INPUT MATERIAL:
######
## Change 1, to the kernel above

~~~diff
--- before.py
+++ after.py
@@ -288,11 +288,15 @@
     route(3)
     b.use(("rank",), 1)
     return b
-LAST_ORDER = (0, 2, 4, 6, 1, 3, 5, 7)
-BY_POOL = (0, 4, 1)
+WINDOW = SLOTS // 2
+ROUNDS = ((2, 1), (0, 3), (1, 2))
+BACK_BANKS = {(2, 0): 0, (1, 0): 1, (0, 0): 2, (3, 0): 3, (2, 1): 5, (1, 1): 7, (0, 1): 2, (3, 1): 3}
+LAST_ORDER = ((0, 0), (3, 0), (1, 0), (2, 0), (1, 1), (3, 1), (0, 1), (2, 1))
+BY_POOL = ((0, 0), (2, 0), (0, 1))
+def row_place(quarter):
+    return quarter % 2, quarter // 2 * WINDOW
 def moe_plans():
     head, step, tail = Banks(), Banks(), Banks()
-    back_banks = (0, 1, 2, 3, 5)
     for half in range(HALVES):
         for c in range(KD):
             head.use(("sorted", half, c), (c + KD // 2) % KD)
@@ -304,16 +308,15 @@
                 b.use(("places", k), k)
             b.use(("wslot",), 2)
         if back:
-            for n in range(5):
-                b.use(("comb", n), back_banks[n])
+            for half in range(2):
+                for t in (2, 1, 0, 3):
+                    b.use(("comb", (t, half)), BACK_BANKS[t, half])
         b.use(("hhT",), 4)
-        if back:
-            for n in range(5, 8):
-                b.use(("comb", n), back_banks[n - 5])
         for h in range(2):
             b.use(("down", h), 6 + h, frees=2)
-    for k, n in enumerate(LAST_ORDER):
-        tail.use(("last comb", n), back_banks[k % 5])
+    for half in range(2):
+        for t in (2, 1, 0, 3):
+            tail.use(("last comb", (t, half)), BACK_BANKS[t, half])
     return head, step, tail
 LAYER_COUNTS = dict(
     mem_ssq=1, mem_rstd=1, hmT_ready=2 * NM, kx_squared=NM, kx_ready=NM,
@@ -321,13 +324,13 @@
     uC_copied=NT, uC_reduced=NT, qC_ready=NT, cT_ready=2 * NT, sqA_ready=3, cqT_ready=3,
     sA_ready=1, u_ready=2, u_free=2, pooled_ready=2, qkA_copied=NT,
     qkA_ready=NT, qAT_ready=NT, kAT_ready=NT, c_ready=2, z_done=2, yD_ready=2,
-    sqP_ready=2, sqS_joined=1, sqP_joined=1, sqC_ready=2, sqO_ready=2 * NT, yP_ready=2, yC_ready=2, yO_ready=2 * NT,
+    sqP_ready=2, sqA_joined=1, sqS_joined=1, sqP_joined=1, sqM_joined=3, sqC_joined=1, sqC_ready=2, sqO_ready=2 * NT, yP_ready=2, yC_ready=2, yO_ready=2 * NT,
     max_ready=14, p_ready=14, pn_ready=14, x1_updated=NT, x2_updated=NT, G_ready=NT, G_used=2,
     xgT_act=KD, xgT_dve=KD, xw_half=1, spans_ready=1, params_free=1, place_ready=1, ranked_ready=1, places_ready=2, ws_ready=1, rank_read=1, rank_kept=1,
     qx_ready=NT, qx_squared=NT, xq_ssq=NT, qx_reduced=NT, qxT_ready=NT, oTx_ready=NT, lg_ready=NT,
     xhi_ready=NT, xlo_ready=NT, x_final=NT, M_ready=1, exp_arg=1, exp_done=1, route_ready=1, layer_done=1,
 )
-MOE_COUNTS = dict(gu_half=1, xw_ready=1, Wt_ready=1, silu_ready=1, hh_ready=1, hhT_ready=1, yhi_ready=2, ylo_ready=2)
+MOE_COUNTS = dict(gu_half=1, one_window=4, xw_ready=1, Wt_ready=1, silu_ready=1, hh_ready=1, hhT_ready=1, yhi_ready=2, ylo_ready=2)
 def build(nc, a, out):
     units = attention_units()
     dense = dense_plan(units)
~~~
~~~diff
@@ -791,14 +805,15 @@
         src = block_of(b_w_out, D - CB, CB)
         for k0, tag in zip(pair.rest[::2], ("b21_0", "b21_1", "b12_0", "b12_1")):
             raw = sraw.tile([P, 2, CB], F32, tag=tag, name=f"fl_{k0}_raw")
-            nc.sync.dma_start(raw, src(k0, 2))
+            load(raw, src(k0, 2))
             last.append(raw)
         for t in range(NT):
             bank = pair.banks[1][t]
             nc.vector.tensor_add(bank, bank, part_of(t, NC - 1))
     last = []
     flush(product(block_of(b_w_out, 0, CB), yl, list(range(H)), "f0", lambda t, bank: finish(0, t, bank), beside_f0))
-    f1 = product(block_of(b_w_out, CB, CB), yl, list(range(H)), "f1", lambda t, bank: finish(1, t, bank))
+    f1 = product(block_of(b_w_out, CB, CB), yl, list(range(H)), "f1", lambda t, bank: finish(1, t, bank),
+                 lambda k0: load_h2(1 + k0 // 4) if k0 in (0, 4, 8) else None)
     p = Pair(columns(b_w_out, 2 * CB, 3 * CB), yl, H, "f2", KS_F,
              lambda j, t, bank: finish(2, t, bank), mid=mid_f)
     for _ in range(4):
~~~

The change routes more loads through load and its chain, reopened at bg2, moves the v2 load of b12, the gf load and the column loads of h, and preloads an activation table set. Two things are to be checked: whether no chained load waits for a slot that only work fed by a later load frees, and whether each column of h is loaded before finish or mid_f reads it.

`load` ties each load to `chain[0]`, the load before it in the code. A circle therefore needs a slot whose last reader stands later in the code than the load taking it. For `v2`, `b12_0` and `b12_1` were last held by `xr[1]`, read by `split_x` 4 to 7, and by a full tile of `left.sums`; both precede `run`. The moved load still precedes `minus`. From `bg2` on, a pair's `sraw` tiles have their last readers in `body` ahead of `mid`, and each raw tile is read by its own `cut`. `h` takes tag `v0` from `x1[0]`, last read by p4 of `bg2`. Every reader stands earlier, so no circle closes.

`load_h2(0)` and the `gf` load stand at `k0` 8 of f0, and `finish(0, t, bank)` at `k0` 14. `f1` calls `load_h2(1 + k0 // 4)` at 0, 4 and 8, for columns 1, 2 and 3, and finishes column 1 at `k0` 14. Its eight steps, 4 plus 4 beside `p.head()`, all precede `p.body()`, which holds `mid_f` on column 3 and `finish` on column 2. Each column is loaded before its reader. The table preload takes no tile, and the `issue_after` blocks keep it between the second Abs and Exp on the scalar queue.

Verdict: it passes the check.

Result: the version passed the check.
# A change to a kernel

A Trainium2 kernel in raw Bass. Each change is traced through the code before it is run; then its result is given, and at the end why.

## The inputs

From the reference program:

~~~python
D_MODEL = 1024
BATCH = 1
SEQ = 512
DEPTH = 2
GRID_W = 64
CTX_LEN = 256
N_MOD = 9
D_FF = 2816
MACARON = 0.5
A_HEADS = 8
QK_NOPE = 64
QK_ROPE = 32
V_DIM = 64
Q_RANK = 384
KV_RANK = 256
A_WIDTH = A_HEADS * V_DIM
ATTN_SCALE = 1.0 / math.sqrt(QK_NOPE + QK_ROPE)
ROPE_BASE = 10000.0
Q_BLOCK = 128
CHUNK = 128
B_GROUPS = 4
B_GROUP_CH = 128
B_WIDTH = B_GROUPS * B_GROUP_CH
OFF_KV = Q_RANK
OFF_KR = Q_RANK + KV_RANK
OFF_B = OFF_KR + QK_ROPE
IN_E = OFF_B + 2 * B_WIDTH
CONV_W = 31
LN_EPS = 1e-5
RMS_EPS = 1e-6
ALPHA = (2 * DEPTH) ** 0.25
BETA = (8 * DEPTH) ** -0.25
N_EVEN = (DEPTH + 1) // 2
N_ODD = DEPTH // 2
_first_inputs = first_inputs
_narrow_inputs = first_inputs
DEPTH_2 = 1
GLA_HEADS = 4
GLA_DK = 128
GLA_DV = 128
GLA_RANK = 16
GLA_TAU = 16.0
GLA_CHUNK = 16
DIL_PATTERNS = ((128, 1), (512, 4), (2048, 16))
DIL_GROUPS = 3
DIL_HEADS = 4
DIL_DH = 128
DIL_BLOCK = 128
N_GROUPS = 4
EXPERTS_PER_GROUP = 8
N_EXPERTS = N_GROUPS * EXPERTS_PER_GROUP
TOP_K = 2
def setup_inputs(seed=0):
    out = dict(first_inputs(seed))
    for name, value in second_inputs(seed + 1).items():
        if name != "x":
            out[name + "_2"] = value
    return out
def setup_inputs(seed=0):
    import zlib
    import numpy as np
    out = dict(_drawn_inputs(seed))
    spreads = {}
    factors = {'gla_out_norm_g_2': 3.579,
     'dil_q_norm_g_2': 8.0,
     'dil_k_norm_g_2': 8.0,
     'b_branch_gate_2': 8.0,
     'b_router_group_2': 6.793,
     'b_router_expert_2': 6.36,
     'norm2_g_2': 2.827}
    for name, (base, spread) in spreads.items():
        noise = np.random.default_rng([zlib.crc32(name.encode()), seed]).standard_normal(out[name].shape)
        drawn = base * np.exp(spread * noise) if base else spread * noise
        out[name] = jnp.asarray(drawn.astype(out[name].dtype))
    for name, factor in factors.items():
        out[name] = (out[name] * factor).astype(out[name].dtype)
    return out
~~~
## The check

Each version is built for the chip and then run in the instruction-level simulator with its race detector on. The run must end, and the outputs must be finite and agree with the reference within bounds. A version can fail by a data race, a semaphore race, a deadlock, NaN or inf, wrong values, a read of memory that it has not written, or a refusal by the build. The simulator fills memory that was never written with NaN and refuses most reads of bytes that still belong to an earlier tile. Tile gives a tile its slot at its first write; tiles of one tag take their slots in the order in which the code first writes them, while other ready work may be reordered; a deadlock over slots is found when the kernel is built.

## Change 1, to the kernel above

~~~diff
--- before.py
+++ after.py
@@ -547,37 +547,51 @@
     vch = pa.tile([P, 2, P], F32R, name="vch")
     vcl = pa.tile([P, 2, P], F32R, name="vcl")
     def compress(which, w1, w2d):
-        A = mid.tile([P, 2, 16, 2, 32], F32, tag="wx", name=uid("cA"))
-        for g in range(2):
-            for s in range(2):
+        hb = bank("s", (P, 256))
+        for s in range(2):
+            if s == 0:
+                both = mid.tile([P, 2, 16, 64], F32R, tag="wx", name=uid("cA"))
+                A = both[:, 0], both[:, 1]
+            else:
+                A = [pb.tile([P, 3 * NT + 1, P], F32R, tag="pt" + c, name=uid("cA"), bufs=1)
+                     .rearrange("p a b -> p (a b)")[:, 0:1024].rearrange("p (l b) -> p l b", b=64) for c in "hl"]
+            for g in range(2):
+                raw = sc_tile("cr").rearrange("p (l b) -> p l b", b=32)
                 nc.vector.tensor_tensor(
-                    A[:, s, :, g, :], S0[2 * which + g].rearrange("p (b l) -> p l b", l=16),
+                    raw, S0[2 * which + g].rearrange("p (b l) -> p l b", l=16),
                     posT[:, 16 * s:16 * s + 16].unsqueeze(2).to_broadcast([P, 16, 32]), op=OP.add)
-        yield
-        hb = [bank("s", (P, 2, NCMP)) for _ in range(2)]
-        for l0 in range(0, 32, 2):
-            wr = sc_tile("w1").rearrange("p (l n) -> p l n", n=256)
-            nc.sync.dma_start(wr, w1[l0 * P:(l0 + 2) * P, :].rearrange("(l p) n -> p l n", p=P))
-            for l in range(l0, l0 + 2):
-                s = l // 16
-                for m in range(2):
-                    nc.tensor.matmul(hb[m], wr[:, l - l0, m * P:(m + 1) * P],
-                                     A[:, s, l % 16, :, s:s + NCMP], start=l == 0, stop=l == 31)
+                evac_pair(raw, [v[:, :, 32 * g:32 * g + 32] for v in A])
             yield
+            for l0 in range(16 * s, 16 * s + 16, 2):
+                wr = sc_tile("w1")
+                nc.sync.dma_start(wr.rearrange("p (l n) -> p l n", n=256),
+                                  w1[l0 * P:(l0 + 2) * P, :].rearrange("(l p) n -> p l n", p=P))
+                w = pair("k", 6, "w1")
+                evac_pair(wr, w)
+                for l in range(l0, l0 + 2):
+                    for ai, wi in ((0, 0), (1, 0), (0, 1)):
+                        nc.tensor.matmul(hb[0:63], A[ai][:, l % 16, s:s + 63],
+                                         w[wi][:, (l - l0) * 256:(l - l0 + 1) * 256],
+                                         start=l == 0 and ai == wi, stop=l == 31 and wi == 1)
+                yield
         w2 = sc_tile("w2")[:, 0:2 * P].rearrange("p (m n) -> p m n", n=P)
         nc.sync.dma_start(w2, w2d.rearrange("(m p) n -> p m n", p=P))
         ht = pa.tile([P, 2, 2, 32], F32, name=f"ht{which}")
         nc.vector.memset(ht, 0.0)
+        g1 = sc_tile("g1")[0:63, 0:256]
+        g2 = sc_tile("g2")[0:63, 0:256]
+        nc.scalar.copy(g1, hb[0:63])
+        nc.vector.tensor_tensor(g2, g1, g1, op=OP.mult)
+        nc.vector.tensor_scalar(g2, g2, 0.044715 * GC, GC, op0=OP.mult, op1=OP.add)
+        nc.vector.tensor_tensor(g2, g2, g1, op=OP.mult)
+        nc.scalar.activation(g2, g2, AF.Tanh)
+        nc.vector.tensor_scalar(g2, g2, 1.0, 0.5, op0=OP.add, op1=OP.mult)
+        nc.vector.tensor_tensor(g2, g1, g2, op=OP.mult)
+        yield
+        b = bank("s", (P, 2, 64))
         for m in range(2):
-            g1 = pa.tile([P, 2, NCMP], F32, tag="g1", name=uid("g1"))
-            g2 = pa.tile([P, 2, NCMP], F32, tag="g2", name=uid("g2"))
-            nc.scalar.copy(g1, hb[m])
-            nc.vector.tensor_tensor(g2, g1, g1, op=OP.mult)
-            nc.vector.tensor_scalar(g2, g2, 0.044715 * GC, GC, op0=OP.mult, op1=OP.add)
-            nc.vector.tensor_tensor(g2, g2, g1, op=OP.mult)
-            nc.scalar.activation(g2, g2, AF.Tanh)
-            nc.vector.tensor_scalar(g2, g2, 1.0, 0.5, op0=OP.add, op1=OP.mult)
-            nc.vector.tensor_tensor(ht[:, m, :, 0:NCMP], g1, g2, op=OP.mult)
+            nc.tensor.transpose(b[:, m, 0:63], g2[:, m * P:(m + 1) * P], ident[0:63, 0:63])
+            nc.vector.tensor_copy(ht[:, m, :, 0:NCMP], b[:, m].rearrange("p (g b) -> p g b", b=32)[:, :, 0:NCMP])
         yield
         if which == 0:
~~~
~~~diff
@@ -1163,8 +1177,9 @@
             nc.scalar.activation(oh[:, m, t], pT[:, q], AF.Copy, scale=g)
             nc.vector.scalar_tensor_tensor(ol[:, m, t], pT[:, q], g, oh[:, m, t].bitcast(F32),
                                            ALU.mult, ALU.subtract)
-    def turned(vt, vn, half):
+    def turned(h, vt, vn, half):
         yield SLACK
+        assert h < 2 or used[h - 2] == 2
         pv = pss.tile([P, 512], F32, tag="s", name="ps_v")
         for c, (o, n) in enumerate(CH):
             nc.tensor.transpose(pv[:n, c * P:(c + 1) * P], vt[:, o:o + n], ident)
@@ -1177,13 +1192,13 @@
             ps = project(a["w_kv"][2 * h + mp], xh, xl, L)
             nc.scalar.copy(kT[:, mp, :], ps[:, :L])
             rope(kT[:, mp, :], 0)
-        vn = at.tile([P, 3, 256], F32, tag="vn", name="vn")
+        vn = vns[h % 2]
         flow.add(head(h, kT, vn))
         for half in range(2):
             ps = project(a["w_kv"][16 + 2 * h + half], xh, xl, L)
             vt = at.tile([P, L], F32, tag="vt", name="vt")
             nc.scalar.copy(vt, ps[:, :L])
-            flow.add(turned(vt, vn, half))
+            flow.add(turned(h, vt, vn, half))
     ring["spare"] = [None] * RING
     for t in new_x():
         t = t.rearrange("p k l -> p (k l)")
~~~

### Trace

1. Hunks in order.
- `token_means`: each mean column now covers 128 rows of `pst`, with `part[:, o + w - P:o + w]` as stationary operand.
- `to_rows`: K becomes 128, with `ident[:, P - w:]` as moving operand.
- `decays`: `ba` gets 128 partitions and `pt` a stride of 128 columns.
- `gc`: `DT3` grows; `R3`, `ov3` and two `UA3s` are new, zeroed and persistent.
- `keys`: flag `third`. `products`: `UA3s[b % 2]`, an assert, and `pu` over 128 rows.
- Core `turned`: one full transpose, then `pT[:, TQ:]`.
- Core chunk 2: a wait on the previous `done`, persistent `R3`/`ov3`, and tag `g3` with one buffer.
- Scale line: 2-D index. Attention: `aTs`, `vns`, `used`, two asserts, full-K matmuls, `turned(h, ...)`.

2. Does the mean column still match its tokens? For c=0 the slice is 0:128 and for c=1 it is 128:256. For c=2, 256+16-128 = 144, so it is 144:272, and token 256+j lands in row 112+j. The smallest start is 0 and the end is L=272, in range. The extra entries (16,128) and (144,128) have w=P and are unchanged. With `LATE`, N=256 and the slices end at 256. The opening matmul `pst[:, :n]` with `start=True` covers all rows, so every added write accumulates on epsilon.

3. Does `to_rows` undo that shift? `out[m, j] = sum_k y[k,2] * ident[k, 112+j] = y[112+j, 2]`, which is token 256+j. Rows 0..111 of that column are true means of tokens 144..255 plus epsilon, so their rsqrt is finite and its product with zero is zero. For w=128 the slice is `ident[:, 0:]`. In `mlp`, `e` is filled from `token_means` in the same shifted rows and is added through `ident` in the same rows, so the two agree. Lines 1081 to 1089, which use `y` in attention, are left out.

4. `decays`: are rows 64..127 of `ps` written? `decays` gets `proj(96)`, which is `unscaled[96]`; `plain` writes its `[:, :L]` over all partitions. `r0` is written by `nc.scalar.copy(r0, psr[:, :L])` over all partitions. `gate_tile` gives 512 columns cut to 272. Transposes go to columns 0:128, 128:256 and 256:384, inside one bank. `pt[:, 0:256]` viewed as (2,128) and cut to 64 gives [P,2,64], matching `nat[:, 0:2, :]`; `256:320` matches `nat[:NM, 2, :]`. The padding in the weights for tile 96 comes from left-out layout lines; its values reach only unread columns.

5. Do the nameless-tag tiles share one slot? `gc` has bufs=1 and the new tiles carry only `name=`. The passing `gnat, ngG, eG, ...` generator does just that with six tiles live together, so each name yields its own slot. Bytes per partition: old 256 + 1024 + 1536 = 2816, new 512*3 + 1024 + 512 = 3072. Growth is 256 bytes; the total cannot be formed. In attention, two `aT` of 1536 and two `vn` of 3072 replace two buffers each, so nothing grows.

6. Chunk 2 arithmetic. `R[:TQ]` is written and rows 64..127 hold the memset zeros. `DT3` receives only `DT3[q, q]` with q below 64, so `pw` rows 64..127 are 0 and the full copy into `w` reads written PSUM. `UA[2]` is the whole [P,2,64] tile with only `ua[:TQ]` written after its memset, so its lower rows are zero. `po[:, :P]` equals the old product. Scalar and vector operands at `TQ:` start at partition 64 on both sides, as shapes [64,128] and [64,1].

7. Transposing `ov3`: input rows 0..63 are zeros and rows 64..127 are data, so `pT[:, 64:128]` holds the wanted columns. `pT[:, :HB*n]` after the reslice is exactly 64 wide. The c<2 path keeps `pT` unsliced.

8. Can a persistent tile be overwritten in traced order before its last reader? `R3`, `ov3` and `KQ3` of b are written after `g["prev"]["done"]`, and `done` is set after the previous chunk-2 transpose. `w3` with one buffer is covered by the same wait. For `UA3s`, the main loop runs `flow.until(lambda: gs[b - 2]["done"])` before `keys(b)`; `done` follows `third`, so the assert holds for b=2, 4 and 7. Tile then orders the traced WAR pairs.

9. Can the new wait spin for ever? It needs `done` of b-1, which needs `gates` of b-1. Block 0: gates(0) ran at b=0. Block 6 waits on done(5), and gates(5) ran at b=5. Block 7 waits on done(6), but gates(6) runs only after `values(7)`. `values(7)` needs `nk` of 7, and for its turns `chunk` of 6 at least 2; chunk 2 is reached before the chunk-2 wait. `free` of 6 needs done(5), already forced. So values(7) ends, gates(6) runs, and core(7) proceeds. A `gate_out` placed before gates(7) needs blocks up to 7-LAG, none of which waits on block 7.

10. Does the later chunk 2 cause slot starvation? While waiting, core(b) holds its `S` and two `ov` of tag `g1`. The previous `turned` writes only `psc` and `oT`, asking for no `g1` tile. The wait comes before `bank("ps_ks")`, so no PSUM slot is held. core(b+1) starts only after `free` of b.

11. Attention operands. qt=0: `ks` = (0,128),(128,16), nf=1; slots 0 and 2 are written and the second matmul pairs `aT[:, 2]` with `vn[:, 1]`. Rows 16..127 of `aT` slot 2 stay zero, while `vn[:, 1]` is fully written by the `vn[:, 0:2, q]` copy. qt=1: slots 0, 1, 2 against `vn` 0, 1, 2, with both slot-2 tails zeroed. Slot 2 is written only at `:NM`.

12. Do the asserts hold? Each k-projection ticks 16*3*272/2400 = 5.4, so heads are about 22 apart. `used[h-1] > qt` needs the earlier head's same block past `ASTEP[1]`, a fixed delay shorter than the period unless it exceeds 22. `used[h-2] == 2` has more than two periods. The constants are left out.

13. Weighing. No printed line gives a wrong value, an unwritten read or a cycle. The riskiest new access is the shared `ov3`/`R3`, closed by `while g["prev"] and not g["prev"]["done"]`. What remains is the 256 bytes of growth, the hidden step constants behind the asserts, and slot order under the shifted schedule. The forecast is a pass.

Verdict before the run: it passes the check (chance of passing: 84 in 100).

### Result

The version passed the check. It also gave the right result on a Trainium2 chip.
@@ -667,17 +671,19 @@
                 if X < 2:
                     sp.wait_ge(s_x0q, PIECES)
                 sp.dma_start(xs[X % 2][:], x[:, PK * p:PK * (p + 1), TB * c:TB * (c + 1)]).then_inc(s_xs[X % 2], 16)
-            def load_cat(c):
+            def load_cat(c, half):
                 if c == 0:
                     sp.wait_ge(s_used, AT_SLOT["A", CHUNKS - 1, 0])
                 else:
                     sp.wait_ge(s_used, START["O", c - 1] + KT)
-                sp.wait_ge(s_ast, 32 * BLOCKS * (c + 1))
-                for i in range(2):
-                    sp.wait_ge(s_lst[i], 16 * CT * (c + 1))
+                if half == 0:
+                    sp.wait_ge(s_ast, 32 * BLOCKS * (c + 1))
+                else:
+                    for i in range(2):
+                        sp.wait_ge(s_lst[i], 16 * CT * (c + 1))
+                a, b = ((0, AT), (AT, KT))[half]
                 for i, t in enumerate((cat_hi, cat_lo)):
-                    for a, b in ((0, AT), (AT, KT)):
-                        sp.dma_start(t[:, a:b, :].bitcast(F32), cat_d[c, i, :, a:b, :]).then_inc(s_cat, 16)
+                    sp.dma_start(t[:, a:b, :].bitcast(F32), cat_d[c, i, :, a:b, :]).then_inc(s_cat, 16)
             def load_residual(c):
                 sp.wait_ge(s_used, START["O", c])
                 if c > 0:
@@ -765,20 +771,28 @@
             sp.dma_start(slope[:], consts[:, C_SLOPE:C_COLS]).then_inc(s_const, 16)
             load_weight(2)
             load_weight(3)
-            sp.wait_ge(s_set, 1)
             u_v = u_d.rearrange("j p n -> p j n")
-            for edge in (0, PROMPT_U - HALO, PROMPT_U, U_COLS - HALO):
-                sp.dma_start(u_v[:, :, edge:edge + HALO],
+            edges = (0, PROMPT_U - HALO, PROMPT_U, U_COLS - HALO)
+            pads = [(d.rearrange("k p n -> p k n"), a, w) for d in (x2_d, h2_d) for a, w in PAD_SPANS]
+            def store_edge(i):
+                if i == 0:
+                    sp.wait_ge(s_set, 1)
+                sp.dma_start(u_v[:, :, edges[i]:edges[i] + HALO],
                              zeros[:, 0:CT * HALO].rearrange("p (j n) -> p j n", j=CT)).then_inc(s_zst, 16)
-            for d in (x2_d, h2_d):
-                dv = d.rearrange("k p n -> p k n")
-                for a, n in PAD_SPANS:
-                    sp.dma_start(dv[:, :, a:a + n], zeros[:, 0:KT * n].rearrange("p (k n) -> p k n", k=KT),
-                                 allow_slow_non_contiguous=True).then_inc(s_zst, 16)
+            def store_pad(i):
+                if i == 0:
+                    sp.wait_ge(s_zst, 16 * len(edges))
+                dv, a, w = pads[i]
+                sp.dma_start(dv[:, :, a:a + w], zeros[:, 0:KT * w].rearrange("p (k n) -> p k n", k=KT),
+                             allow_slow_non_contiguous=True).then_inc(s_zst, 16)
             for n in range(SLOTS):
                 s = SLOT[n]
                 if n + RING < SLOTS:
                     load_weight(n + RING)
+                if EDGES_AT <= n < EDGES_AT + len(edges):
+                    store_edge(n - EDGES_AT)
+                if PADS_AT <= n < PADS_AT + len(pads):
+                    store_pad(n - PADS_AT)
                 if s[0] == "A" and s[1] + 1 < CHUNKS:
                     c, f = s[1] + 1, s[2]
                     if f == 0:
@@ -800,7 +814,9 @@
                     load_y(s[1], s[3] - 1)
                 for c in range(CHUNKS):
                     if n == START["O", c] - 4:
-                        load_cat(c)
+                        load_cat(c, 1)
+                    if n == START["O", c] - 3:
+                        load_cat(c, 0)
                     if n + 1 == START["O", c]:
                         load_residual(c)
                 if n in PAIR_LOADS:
######
TASK GOAL:
Lines holding the string "Verdict" must be copied out of the entries above.

EXERCISE ANSWER:
Verdict: it passes the check.
Verdict before the run: it passes the check (chance of passing: 84 in 100).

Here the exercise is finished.